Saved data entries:

* * *

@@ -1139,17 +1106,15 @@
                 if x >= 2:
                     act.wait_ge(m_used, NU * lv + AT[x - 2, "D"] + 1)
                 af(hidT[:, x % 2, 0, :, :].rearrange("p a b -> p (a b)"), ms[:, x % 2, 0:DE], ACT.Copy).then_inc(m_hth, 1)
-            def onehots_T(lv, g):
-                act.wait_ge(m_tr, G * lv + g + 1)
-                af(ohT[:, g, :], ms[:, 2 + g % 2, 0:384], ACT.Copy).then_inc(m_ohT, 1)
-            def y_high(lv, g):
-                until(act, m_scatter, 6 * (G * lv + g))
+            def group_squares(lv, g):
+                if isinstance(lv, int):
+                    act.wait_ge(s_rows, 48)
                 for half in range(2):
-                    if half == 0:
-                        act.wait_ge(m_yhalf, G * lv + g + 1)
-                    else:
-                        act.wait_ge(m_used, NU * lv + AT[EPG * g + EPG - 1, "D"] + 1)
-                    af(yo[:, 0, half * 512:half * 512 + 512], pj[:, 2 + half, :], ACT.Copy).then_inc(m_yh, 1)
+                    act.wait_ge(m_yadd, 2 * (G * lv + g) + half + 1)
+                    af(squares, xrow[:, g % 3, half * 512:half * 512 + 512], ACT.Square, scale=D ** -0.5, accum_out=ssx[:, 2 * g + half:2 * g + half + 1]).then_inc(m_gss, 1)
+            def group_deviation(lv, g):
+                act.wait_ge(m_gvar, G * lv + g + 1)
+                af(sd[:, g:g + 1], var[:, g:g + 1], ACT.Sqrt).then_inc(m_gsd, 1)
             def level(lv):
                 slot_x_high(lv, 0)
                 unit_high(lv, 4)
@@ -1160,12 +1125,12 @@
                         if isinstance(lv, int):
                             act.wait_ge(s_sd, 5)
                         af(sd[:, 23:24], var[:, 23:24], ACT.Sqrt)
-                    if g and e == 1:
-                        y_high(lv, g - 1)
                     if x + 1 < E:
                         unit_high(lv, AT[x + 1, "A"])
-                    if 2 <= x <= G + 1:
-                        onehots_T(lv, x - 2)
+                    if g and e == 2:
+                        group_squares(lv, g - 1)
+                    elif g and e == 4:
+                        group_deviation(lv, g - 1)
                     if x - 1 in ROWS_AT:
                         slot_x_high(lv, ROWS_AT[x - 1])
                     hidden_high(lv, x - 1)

* * *

• Aim of the exercise: The response must consist solely of the lines from the top of the records through the line holding "af(hidT[:, x %", copied word for word.

• Response area:
@@ -1139,17 +1106,15 @@
                 if x >= 2:
                     act.wait_ge(m_used, NU * lv + AT[x - 2, "D"] + 1)
                 af(hidT[:, x % 2, 0, :, :].rearrange("p a b -> p (a b)"), ms[:, x % 2, 0:DE], ACT.Copy).then_inc(m_hth, 1)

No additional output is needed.